> [About this task]:
Please count the lines in the data below that mention the word "Activation", then give only the total.

> [Information given]:
◆ ◆ ◆ ◆ ◆
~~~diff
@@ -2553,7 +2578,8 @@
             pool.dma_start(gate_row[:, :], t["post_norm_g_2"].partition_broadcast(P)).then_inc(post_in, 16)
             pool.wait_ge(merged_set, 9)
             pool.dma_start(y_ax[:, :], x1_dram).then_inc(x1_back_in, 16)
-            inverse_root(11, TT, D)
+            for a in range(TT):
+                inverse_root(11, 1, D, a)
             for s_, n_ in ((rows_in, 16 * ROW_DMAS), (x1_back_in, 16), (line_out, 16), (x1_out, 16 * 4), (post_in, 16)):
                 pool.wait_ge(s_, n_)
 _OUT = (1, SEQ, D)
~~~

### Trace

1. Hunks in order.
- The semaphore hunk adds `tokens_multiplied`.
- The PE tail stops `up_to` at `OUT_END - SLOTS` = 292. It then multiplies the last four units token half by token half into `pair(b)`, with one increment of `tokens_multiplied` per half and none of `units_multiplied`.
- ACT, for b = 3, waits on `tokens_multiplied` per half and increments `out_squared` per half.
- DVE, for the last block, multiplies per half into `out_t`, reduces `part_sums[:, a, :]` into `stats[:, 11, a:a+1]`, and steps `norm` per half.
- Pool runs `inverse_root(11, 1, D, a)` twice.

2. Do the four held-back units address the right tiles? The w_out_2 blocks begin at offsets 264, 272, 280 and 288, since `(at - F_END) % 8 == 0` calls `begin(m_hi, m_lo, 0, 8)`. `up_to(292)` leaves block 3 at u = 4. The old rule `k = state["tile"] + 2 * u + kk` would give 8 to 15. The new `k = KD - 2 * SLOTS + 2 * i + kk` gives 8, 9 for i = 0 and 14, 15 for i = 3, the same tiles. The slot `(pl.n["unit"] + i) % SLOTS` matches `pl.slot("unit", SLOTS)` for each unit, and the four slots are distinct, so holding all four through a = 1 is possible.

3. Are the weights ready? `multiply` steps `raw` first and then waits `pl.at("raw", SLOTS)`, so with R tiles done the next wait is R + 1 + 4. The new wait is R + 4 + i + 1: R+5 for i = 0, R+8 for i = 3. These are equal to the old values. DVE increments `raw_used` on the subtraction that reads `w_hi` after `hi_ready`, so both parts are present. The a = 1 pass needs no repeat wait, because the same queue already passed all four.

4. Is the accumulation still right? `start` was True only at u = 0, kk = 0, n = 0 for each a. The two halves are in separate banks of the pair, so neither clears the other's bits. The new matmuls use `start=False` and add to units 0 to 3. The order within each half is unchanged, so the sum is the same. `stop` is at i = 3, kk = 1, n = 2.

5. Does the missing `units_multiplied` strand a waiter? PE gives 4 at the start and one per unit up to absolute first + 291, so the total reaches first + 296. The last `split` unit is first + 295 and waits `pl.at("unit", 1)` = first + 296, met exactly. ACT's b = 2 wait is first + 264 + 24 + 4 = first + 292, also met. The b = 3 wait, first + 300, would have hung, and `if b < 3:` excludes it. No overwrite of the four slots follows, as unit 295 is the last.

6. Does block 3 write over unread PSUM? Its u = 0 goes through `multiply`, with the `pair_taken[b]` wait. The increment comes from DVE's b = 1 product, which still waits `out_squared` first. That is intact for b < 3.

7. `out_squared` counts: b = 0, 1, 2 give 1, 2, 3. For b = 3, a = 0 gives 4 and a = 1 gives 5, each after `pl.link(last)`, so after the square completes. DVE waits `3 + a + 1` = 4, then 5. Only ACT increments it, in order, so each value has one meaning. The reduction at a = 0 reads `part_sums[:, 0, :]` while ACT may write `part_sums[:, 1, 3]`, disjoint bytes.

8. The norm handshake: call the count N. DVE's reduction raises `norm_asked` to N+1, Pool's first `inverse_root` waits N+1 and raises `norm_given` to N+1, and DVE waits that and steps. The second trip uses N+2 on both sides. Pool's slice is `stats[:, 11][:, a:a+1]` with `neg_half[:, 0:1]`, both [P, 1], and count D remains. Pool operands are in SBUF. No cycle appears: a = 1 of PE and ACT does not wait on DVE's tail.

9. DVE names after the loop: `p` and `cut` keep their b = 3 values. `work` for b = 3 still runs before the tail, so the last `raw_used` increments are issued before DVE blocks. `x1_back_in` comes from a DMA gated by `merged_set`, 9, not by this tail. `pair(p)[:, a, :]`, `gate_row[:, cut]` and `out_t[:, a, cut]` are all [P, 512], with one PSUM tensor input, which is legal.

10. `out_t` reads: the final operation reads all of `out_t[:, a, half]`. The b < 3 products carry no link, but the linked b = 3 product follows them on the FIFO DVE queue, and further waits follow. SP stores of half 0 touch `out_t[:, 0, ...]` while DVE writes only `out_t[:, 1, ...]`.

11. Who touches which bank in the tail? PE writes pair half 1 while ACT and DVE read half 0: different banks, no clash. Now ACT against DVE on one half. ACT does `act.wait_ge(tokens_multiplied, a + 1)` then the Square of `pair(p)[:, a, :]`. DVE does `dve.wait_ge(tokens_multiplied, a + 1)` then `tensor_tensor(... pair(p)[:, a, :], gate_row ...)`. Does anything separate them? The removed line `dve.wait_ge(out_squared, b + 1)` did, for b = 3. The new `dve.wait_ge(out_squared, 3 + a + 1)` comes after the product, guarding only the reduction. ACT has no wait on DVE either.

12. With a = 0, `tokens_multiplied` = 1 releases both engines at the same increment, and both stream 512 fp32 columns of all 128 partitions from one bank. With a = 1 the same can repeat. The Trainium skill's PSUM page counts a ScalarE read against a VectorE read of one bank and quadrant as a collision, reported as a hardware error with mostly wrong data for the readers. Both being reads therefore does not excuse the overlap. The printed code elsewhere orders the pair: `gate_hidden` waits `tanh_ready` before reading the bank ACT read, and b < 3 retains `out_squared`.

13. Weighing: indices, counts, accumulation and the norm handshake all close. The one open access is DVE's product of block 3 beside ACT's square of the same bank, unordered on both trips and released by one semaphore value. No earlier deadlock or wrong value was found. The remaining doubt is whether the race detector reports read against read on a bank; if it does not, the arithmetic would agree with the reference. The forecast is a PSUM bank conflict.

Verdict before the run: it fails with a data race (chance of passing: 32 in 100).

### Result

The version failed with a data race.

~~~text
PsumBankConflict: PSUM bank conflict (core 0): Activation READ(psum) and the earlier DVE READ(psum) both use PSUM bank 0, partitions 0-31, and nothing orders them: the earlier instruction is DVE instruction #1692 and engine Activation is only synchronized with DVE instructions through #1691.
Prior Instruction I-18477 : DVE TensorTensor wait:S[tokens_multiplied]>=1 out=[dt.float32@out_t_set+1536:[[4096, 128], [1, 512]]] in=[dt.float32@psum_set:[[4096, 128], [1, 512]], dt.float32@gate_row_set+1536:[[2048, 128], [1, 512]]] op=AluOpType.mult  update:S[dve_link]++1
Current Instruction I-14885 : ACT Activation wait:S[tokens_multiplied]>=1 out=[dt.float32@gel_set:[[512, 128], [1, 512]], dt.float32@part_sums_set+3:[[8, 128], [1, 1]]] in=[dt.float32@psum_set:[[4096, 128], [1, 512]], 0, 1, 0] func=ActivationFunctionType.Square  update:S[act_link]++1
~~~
◆ ◆ ◆ ◆ ◆
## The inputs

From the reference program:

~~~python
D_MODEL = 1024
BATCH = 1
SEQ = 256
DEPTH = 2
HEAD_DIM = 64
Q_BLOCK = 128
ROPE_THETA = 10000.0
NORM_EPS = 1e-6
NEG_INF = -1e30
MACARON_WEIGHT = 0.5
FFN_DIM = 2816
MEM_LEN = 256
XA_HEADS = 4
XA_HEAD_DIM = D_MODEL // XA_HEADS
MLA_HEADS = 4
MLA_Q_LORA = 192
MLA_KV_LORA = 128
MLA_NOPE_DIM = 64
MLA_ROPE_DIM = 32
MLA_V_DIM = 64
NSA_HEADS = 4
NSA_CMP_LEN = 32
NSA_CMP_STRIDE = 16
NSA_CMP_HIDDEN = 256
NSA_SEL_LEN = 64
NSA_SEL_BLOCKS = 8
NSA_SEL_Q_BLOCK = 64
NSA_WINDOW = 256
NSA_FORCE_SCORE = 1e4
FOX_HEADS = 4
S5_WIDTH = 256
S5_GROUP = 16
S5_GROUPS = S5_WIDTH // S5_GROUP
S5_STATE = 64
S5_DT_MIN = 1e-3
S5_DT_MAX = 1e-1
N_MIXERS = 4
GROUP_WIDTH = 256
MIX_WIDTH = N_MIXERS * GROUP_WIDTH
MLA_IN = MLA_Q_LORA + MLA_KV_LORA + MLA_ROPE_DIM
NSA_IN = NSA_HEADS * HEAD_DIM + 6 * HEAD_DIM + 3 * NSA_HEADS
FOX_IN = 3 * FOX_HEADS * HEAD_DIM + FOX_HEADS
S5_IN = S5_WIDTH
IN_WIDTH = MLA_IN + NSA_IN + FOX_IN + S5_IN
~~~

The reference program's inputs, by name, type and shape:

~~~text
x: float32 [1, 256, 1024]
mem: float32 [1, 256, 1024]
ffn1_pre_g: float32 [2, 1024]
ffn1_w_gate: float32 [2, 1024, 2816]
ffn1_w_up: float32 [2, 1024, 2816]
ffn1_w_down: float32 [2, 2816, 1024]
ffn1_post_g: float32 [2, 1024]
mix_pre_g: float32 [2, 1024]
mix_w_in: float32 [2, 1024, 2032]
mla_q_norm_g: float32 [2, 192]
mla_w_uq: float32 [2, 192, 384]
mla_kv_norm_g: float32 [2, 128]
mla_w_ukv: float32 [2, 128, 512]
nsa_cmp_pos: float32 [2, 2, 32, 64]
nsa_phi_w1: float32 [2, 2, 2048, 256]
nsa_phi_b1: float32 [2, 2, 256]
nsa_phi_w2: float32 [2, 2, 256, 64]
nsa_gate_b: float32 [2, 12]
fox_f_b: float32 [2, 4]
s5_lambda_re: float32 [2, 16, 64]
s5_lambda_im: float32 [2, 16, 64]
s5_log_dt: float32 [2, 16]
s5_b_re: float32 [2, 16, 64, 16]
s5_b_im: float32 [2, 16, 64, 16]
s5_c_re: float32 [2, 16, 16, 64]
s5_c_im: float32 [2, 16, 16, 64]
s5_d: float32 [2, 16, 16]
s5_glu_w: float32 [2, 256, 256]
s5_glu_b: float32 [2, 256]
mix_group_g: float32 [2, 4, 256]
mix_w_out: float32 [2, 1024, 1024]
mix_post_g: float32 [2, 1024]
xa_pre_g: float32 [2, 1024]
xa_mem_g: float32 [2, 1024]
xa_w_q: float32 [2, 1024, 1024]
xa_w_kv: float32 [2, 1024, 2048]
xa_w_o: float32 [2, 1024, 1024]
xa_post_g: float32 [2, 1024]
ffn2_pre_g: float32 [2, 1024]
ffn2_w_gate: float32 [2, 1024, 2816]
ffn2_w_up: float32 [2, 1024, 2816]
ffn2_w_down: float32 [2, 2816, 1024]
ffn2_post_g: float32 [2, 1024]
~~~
◆ ◆ ◆ ◆ ◆
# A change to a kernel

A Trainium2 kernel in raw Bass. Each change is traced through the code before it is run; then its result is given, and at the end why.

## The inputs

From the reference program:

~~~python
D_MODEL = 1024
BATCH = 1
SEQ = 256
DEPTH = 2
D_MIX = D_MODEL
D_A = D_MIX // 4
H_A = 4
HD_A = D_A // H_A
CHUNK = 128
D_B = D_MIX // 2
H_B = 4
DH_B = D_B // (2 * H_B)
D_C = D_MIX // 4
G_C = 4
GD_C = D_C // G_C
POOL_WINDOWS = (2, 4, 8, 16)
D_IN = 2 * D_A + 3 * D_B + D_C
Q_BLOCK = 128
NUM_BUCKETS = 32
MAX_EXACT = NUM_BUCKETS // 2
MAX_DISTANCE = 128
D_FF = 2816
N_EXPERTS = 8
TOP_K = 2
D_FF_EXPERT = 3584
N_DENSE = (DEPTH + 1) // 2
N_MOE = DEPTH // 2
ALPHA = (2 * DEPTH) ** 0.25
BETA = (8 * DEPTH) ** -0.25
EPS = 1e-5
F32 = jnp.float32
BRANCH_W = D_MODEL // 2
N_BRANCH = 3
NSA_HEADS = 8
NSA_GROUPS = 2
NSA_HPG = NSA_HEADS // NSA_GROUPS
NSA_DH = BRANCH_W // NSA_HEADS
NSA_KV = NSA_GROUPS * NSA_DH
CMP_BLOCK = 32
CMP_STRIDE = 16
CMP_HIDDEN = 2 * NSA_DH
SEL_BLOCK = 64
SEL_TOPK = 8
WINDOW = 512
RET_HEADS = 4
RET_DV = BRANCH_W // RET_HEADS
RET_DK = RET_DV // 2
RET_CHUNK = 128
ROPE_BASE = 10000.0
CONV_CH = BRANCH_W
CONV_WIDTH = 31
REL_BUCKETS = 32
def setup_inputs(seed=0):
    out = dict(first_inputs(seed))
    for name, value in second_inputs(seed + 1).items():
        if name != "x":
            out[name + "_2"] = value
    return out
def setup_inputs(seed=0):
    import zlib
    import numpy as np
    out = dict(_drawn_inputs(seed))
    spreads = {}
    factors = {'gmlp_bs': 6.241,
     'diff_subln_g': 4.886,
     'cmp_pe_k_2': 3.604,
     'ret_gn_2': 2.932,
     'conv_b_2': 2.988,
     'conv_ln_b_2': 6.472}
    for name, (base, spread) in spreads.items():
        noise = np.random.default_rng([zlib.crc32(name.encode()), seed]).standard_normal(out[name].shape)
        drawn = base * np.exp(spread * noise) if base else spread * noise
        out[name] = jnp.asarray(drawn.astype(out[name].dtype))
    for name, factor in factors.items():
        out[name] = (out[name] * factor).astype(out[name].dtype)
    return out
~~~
◆ ◆ ◆ ◆ ◆
> [Result]:
2